____ DATA RECORDS

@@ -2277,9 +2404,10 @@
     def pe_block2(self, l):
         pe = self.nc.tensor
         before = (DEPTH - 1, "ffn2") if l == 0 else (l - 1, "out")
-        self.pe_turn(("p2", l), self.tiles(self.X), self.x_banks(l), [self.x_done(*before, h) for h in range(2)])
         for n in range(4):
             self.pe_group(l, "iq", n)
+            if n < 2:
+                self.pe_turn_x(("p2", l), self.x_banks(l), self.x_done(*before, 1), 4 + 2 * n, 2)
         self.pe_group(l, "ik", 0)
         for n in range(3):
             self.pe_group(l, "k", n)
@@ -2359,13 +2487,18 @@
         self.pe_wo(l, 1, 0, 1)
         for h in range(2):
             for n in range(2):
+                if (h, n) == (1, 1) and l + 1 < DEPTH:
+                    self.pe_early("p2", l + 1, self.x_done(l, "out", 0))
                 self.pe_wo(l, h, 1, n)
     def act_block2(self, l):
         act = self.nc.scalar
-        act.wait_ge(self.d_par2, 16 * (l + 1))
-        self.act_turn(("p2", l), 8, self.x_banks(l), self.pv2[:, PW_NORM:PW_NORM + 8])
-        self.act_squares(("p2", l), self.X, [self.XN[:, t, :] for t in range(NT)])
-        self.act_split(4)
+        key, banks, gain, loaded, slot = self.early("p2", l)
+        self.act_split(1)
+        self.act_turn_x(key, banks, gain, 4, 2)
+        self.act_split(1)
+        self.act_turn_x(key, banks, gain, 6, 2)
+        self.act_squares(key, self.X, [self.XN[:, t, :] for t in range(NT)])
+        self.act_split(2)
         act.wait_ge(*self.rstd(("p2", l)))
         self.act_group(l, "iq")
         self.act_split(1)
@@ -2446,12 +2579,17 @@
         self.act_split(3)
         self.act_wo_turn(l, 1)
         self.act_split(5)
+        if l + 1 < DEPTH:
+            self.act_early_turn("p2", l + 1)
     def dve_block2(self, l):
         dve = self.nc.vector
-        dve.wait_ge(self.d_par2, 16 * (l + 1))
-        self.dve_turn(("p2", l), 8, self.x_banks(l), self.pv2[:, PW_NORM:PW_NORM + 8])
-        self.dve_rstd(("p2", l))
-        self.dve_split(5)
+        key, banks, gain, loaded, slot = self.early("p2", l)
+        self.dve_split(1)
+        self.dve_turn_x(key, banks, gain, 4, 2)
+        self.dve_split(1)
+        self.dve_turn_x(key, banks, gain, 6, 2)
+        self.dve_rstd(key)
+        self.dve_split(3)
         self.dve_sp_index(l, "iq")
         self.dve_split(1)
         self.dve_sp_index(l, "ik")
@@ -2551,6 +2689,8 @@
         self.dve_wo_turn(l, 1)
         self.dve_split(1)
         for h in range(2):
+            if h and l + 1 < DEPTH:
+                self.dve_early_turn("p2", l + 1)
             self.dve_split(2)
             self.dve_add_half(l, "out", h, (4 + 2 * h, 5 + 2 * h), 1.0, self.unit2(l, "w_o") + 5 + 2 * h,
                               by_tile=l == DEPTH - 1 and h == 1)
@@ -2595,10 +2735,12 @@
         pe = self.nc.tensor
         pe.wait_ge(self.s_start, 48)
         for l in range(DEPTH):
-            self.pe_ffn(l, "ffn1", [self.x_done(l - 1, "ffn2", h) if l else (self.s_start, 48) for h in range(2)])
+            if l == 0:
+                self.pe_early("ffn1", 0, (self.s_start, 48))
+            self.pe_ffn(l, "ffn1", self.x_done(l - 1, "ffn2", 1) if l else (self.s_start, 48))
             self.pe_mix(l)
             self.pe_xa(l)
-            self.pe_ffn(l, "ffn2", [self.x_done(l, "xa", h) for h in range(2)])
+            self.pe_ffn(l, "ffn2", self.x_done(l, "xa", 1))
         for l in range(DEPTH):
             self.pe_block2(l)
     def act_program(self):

________

▶ _PROBLEM TO WORK ON_
Begin with the line holding "pe.wait_ge(self.s_start, 48)" and end with the last line of the material. Copy all of them exactly.

▶ _ANSWER BOX_
         pe.wait_ge(self.s_start, 48)
         for l in range(DEPTH):
-            self.pe_ffn(l, "ffn1", [self.x_done(l - 1, "ffn2", h) if l else (self.s_start, 48) for h in range(2)])
+            if l == 0:
+                self.pe_early("ffn1", 0, (self.s_start, 48))
+            self.pe_ffn(l, "ffn1", self.x_done(l - 1, "ffn2", 1) if l else (self.s_start, 48))
             self.pe_mix(l)
             self.pe_xa(l)
-            self.pe_ffn(l, "ffn2", [self.x_done(l, "xa", h) for h in range(2)])
+            self.pe_ffn(l, "ffn2", self.x_done(l, "xa", 1))
         for l in range(DEPTH):
             self.pe_block2(l)
     def act_program(self):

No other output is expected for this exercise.